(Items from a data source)
══════════

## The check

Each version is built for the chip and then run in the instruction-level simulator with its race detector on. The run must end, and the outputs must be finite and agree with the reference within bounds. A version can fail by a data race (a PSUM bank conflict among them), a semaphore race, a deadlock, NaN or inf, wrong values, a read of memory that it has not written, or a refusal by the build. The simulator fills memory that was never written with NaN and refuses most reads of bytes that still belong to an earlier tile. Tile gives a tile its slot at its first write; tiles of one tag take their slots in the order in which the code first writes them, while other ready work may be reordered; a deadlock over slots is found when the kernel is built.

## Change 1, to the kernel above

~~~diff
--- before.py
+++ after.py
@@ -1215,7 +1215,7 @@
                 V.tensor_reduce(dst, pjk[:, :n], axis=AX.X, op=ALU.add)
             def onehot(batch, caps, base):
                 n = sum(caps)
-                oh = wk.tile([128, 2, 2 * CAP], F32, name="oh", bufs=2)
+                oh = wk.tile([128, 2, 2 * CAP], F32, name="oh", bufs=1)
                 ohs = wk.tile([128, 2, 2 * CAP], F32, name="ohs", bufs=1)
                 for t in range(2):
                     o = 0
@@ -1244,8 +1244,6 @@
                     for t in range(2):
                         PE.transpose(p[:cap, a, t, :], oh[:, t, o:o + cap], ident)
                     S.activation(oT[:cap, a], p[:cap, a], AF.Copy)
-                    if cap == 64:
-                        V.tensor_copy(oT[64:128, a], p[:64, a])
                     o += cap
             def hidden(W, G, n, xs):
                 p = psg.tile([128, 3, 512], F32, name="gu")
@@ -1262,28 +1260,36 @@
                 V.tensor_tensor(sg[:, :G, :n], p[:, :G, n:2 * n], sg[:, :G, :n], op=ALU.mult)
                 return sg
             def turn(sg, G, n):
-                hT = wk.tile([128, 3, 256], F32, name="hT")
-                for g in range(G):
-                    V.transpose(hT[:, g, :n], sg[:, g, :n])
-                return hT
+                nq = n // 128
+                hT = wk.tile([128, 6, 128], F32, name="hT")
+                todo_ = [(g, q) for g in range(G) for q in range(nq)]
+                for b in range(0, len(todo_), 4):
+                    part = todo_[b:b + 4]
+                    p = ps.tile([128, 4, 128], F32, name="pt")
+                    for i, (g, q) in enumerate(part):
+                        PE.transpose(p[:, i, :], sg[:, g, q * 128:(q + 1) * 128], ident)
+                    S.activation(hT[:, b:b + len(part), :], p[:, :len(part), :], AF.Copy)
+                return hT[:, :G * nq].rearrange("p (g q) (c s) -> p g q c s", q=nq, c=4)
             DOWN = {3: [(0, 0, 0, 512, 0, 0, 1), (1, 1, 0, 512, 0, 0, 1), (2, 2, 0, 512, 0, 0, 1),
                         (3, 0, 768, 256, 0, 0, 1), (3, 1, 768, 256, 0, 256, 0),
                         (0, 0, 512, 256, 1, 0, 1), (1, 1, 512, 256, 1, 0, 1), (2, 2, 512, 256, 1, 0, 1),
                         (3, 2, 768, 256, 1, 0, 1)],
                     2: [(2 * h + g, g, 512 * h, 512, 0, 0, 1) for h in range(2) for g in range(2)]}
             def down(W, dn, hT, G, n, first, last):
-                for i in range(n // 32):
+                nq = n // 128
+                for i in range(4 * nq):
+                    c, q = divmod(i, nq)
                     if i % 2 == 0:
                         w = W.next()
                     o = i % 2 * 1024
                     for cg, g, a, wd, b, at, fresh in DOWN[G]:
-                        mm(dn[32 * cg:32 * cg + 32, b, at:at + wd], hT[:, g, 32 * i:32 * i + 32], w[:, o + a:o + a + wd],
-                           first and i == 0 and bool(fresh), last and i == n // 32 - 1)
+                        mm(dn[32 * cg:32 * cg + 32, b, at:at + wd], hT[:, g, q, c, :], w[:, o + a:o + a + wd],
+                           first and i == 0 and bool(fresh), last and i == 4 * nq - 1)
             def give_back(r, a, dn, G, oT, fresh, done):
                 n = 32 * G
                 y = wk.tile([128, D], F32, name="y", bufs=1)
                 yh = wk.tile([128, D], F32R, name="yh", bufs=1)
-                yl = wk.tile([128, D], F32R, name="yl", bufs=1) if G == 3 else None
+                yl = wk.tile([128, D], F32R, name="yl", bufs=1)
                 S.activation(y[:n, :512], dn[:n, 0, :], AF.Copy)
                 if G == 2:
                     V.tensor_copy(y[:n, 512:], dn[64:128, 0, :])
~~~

══════════

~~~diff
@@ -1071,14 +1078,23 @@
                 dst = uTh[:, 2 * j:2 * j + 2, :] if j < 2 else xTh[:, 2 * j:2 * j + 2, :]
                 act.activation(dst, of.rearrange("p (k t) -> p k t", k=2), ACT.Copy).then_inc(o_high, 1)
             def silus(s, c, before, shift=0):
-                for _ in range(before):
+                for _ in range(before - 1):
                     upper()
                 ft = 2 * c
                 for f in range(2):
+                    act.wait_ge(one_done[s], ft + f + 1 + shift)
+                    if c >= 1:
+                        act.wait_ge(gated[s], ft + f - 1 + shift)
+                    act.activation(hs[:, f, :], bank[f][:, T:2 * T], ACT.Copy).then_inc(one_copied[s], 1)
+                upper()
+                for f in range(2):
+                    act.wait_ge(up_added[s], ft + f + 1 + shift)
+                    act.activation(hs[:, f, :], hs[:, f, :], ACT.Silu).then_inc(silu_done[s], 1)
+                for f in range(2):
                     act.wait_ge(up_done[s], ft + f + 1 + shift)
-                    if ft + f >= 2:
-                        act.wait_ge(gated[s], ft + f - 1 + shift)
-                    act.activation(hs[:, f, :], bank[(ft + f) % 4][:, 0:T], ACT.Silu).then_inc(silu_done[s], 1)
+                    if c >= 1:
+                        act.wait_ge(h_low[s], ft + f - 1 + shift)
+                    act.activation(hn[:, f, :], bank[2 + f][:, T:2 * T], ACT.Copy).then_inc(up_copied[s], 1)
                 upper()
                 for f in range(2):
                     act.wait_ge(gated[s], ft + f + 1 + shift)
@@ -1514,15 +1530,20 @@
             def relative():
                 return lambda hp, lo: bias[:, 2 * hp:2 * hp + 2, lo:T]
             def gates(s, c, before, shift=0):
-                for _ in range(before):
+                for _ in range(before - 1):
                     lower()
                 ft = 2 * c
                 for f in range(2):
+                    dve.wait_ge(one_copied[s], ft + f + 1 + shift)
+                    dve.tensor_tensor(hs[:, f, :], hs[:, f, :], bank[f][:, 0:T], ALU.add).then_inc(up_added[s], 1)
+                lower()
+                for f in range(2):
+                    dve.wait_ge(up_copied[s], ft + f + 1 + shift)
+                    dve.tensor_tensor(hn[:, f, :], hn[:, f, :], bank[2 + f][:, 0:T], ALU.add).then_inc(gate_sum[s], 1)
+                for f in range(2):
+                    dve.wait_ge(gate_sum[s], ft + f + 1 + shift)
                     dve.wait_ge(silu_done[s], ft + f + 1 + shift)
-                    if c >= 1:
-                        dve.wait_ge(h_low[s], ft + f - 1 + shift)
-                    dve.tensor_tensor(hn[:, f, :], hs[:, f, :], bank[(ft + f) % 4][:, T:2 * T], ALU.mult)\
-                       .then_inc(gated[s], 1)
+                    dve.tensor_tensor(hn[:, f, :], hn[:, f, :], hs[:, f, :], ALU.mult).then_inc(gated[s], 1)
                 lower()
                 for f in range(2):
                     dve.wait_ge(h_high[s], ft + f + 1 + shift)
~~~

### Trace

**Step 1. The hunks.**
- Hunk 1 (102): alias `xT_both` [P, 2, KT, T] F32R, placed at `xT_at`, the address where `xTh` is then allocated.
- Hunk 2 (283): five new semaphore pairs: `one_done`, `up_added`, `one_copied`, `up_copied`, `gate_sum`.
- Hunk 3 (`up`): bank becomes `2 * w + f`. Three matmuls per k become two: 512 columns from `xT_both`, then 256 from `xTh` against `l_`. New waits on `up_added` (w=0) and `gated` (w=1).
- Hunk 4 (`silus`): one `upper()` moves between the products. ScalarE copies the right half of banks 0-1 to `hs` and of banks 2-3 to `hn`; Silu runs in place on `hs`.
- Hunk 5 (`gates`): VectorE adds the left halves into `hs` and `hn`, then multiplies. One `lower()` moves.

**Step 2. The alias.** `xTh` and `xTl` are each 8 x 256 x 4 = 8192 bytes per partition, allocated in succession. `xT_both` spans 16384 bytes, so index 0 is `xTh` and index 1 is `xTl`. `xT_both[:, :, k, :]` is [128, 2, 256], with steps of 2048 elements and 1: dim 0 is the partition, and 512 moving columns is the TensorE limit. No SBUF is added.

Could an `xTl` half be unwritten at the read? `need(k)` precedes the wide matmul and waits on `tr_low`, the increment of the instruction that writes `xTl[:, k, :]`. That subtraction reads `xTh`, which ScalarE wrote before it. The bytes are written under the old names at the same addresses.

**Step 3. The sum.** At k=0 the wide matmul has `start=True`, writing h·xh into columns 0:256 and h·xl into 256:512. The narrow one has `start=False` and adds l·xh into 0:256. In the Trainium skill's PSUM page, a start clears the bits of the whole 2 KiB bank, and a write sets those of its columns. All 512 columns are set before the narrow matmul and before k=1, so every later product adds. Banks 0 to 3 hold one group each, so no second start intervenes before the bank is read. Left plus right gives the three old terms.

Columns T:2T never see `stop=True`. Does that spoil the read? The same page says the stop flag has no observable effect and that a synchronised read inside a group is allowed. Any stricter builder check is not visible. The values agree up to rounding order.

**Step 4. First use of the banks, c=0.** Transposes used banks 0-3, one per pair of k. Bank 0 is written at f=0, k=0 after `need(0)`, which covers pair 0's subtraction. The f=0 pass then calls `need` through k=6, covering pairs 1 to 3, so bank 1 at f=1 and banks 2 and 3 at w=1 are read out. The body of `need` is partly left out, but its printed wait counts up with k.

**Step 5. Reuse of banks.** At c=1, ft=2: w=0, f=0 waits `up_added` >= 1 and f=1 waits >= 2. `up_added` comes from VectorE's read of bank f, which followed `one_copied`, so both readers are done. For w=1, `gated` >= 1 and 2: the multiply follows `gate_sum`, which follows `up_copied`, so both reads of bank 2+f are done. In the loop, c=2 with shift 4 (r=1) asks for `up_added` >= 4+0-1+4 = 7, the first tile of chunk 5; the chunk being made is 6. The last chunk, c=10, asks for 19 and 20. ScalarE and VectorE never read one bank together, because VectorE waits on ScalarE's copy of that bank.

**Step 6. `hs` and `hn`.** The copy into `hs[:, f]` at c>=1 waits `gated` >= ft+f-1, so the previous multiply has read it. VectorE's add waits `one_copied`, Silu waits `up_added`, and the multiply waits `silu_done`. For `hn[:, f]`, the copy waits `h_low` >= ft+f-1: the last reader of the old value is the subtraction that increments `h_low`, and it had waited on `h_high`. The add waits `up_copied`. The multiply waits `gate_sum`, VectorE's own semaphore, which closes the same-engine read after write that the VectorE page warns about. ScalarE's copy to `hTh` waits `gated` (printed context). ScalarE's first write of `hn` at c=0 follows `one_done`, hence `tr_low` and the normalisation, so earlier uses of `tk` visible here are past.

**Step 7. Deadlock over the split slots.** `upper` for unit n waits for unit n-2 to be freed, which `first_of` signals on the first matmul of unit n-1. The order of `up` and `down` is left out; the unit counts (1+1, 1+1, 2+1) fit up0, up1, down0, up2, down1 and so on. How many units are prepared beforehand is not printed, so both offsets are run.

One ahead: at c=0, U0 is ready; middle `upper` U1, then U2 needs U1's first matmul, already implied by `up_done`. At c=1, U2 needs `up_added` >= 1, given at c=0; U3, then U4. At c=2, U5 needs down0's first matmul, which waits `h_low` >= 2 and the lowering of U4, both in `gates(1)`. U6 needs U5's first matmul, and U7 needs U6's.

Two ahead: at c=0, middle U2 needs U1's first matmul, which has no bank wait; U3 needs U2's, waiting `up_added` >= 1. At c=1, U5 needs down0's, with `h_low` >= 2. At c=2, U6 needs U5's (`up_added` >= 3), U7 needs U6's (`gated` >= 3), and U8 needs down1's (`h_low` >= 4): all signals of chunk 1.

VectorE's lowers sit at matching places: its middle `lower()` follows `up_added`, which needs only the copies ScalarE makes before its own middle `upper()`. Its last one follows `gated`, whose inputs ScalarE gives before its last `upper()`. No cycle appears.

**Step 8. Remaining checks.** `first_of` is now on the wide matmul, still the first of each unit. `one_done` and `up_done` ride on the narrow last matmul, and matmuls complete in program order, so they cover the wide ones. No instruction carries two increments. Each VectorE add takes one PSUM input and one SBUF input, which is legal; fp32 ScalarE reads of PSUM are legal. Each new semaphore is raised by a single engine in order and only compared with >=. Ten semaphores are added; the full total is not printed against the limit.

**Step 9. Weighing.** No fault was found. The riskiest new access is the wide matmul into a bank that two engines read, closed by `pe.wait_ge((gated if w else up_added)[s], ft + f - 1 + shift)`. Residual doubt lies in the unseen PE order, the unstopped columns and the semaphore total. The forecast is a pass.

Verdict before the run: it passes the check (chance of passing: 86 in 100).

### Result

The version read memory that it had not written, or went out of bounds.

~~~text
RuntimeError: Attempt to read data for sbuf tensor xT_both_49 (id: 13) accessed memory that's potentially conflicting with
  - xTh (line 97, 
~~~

══════════

» **What to produce**
Begin at the line that has "Two ahead: at" in the entries above; stop after the line that has "VectorE's lowers sit". Transcribe exactly those lines and no others.

» **Finished task**
Two ahead: at c=0, middle U2 needs U1's first matmul, which has no bank wait; U3 needs U2's, waiting `up_added` >= 1. At c=1, U5 needs down0's, with `h_low` >= 2. At c=2, U6 needs U5's (`up_added` >= 3), U7 needs U6's (`gated` >= 3), and U8 needs down1's (`h_low` >= 4): all signals of chunk 1.

VectorE's lowers sit at matching places: its middle `lower()` follows `up_added`, which needs only the copies ScalarE makes before its own middle `upper()`. Its last one follows `gated`, whose inputs ScalarE gives before its last `upper()`. No cycle appears.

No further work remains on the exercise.